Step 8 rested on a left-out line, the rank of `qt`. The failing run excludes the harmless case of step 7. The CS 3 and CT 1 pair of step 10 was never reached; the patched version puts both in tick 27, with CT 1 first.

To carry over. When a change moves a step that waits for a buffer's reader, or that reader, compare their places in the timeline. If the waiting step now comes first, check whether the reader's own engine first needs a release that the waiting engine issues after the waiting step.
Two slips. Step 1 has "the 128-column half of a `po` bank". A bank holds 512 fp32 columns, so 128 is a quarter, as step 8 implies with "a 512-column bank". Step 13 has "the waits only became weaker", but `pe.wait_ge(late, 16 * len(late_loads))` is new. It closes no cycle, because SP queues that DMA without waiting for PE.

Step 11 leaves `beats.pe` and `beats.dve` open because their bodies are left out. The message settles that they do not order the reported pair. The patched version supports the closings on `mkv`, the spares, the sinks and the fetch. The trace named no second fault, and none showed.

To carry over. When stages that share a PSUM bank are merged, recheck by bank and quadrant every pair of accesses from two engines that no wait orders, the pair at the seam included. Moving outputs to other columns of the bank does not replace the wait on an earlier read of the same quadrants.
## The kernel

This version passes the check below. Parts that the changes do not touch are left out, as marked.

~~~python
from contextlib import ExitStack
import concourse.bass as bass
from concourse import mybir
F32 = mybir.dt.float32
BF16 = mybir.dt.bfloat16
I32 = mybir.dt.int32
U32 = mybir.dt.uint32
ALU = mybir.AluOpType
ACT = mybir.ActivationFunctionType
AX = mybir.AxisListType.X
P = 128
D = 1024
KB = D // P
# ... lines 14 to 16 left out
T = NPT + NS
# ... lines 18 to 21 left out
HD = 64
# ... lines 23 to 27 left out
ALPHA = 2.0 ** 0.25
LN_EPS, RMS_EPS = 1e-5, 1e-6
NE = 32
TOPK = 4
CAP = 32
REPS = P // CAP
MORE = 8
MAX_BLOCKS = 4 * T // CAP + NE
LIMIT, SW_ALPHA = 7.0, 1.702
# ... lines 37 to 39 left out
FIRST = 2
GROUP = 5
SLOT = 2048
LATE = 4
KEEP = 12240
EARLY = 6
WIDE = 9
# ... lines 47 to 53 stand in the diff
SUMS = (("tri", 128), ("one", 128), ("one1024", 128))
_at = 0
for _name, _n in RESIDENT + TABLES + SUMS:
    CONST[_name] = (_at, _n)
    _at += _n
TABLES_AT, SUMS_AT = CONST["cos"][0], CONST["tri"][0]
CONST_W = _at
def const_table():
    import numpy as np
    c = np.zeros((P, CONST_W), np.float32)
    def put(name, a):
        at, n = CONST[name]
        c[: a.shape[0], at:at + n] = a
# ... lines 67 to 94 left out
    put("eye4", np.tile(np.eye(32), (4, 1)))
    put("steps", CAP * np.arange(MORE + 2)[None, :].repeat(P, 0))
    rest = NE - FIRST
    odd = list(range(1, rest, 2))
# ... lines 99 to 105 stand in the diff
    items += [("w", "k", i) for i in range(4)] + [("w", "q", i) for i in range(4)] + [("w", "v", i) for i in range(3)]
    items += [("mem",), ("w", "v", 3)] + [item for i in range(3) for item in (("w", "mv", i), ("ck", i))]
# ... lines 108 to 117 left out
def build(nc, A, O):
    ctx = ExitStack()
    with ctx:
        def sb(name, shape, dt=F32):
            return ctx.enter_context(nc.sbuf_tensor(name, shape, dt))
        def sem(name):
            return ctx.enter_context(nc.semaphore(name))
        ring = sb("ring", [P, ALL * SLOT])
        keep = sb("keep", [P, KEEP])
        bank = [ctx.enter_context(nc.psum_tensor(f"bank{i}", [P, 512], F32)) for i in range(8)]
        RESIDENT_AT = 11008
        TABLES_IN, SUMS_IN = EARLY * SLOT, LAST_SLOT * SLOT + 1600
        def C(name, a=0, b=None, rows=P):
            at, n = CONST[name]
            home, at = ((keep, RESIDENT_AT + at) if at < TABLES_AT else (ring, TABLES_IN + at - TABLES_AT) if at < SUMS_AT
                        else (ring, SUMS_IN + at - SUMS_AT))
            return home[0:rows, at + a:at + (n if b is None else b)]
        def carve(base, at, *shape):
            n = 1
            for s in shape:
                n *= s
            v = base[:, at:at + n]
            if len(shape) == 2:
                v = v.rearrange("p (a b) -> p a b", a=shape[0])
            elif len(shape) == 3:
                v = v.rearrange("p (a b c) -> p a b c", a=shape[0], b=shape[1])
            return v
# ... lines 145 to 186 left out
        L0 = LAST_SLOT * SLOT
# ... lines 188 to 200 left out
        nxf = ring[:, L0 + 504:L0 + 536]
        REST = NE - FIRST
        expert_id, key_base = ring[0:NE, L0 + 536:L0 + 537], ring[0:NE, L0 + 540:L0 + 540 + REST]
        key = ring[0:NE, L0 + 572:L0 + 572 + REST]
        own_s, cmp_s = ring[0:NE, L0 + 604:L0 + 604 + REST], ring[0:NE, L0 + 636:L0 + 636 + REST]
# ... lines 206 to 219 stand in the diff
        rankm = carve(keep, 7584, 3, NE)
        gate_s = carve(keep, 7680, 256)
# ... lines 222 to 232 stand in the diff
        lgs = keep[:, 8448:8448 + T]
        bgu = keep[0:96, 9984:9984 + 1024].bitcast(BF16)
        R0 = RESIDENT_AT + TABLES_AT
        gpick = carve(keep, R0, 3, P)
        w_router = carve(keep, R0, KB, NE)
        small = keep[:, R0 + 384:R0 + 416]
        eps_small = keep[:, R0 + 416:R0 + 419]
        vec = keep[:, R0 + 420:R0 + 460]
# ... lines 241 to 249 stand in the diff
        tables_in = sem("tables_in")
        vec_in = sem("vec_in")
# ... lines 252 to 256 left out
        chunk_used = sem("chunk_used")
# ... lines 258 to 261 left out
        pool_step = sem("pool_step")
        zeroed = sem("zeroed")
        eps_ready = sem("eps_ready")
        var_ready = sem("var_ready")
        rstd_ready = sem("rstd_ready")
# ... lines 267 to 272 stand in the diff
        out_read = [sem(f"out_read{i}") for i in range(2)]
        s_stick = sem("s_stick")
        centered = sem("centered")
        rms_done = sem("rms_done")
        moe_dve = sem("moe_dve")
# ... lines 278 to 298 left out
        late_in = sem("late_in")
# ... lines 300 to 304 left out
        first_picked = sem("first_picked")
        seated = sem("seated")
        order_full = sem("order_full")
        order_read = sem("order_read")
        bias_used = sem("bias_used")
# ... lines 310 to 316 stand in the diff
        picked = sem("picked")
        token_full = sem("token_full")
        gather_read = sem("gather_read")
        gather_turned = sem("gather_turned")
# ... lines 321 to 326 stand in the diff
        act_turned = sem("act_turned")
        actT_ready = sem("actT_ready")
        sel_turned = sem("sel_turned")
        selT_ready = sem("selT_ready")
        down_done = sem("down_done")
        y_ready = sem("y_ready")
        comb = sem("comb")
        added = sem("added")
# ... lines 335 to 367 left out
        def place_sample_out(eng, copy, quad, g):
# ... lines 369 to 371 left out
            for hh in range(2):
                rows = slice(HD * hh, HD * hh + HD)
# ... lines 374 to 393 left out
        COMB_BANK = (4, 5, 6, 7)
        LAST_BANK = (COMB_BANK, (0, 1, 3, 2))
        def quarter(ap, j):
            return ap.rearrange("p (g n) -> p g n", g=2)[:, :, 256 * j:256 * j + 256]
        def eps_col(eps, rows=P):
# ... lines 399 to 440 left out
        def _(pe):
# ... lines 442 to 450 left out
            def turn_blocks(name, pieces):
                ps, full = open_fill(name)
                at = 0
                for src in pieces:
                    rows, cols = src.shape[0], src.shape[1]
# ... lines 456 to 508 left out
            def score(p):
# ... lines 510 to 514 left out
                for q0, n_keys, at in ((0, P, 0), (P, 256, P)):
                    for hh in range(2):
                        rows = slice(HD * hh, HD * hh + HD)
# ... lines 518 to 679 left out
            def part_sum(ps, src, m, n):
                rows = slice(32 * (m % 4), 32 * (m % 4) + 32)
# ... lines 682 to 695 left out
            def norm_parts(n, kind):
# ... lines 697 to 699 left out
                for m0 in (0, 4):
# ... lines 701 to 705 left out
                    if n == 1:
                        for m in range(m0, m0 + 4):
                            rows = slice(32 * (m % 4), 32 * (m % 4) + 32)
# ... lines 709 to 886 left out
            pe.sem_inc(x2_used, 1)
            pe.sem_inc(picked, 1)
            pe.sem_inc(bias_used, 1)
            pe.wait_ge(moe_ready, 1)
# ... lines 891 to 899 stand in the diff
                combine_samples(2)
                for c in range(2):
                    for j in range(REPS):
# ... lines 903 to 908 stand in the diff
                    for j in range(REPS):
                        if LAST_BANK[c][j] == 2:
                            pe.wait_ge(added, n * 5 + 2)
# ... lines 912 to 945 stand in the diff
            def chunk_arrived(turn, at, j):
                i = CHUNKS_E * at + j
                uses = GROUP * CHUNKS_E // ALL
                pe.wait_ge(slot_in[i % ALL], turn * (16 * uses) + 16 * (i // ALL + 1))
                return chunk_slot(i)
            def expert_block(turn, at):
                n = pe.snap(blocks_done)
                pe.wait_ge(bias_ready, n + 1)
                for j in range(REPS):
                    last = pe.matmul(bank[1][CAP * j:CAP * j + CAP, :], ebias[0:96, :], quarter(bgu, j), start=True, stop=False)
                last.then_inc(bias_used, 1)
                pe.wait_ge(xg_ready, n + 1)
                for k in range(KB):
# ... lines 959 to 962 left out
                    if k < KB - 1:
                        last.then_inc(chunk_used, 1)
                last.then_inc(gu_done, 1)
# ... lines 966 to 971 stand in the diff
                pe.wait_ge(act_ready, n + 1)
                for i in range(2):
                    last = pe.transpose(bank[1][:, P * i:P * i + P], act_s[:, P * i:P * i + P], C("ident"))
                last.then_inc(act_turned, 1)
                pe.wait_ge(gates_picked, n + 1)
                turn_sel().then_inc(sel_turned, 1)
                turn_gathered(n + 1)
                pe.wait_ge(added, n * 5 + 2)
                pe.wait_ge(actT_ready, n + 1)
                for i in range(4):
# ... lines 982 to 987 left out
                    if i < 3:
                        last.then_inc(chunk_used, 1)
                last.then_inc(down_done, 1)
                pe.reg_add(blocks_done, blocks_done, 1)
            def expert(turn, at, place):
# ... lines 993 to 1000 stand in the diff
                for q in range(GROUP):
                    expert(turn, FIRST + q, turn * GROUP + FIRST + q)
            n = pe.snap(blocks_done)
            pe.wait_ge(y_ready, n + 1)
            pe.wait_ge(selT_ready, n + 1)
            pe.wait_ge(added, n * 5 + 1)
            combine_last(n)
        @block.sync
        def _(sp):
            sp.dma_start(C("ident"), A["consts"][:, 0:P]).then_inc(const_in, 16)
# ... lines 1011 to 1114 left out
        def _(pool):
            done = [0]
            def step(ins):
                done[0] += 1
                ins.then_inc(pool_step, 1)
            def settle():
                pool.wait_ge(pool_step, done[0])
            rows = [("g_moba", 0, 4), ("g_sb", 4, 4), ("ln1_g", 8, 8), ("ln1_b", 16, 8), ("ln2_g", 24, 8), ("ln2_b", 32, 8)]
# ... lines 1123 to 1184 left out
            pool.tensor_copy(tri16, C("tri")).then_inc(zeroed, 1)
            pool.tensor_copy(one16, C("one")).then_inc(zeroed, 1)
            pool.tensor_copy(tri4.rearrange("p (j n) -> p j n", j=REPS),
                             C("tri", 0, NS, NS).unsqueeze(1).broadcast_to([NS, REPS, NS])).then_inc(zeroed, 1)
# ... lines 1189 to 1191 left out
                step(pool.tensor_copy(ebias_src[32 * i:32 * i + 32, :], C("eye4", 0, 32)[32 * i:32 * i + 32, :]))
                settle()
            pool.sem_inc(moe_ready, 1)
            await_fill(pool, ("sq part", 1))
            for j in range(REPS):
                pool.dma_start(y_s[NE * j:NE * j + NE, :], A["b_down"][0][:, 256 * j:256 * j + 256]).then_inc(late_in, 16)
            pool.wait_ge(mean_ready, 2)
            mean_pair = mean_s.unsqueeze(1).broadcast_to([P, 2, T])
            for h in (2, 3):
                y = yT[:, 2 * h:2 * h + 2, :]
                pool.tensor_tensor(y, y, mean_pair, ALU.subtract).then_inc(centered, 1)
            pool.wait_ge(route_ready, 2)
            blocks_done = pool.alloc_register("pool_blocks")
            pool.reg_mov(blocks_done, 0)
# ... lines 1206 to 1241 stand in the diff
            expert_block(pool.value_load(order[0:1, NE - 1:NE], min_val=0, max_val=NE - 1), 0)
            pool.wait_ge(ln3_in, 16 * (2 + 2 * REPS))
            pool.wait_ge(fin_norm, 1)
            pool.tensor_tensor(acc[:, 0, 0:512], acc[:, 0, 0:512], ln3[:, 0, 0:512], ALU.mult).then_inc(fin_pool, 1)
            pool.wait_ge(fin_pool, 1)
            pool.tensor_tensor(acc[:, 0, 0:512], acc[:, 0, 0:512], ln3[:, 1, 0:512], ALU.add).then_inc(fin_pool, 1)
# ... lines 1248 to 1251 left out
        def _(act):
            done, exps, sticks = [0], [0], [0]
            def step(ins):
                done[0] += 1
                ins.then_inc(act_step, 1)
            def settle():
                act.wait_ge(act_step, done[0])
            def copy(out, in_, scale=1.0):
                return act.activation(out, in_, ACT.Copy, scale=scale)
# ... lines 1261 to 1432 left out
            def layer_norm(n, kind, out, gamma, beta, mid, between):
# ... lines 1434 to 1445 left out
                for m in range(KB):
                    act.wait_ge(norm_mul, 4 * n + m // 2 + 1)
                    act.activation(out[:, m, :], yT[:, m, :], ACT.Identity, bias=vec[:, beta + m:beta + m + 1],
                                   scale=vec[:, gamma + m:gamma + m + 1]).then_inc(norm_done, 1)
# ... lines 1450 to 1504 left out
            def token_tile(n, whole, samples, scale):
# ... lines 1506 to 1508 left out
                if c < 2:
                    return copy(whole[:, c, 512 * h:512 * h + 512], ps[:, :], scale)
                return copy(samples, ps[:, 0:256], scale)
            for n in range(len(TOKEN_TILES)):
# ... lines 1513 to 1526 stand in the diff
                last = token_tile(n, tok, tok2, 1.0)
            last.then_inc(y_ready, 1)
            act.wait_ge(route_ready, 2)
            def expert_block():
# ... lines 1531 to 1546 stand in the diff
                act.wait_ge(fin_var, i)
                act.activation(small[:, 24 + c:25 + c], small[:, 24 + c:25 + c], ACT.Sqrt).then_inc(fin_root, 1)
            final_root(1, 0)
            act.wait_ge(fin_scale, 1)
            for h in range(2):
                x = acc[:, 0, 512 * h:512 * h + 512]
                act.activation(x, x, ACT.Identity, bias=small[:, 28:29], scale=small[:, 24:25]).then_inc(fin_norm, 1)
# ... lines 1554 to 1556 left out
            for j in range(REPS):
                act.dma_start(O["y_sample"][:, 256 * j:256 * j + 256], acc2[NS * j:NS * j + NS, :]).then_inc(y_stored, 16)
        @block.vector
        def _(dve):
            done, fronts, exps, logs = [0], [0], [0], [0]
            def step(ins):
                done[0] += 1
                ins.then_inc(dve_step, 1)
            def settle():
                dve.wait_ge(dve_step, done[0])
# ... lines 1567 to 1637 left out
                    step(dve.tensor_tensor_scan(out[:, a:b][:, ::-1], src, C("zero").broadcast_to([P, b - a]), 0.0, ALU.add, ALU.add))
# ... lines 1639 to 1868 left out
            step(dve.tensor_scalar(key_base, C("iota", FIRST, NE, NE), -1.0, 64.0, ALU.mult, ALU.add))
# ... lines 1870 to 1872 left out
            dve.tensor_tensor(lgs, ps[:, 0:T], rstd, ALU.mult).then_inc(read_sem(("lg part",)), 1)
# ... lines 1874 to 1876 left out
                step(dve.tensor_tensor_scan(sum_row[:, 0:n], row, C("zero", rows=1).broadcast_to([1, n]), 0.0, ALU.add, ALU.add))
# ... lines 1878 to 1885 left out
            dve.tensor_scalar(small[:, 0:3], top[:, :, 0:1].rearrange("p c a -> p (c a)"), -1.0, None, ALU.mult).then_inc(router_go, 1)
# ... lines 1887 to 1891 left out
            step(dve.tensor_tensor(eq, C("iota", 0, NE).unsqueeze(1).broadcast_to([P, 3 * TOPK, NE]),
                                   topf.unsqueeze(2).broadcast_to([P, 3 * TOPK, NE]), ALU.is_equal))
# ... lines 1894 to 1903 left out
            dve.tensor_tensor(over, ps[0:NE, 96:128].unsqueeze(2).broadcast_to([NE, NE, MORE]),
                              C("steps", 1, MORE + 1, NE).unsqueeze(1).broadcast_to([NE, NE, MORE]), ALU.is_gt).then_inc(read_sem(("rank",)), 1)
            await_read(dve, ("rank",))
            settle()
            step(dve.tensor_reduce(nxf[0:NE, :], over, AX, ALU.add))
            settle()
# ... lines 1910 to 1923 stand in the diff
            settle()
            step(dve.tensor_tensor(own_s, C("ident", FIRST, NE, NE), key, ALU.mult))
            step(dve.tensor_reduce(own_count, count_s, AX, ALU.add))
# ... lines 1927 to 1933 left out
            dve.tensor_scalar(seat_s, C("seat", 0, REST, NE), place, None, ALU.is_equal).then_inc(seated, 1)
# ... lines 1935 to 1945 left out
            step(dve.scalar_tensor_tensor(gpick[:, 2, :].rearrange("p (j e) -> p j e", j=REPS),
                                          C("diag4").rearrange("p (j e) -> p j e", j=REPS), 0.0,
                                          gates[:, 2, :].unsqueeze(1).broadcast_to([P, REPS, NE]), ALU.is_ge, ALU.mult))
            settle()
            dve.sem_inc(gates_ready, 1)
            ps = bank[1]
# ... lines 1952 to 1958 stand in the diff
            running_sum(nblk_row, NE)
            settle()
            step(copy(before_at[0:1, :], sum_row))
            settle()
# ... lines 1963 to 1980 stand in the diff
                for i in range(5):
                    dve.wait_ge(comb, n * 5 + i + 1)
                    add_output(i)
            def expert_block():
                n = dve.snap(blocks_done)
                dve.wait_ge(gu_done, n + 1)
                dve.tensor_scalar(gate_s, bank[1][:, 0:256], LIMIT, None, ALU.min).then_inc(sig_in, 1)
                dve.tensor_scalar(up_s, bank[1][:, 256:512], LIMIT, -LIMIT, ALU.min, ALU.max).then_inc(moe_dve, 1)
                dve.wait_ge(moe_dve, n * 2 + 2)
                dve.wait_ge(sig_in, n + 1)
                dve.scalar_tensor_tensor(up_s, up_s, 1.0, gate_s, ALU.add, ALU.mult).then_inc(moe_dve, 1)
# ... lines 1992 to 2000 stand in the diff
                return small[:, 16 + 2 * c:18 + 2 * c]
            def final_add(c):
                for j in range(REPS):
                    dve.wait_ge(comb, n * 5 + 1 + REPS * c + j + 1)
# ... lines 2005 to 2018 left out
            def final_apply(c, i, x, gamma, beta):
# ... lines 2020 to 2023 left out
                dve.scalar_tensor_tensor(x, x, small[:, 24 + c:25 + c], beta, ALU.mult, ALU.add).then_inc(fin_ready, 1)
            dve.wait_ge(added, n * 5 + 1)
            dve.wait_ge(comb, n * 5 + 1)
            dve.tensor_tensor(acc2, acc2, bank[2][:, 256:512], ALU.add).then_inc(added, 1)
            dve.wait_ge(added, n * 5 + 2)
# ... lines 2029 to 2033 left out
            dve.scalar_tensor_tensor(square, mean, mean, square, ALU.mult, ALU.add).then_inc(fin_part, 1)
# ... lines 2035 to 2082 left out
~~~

■ ■ ■ ■ ■

Above are the entries. Copy exactly the part that opens with the line containing "ins.then_inc(dve_step, 1)" and closes with the line containing "# ... lines 1878 to 1885 left out", and no more.

**Result of the task:**
                ins.then_inc(dve_step, 1)
            def settle():
                dve.wait_ge(dve_step, done[0])
# ... lines 1567 to 1637 left out
                    step(dve.tensor_tensor_scan(out[:, a:b][:, ::-1], src, C("zero").broadcast_to([P, b - a]), 0.0, ALU.add, ALU.add))
# ... lines 1639 to 1868 left out
            step(dve.tensor_scalar(key_base, C("iota", FIRST, NE, NE), -1.0, 64.0, ALU.mult, ALU.add))
# ... lines 1870 to 1872 left out
            dve.tensor_tensor(lgs, ps[:, 0:T], rstd, ALU.mult).then_inc(read_sem(("lg part",)), 1)
# ... lines 1874 to 1876 left out
                step(dve.tensor_tensor_scan(sum_row[:, 0:n], row, C("zero", rows=1).broadcast_to([1, n]), 0.0, ALU.add, ALU.add))
# ... lines 1878 to 1885 left out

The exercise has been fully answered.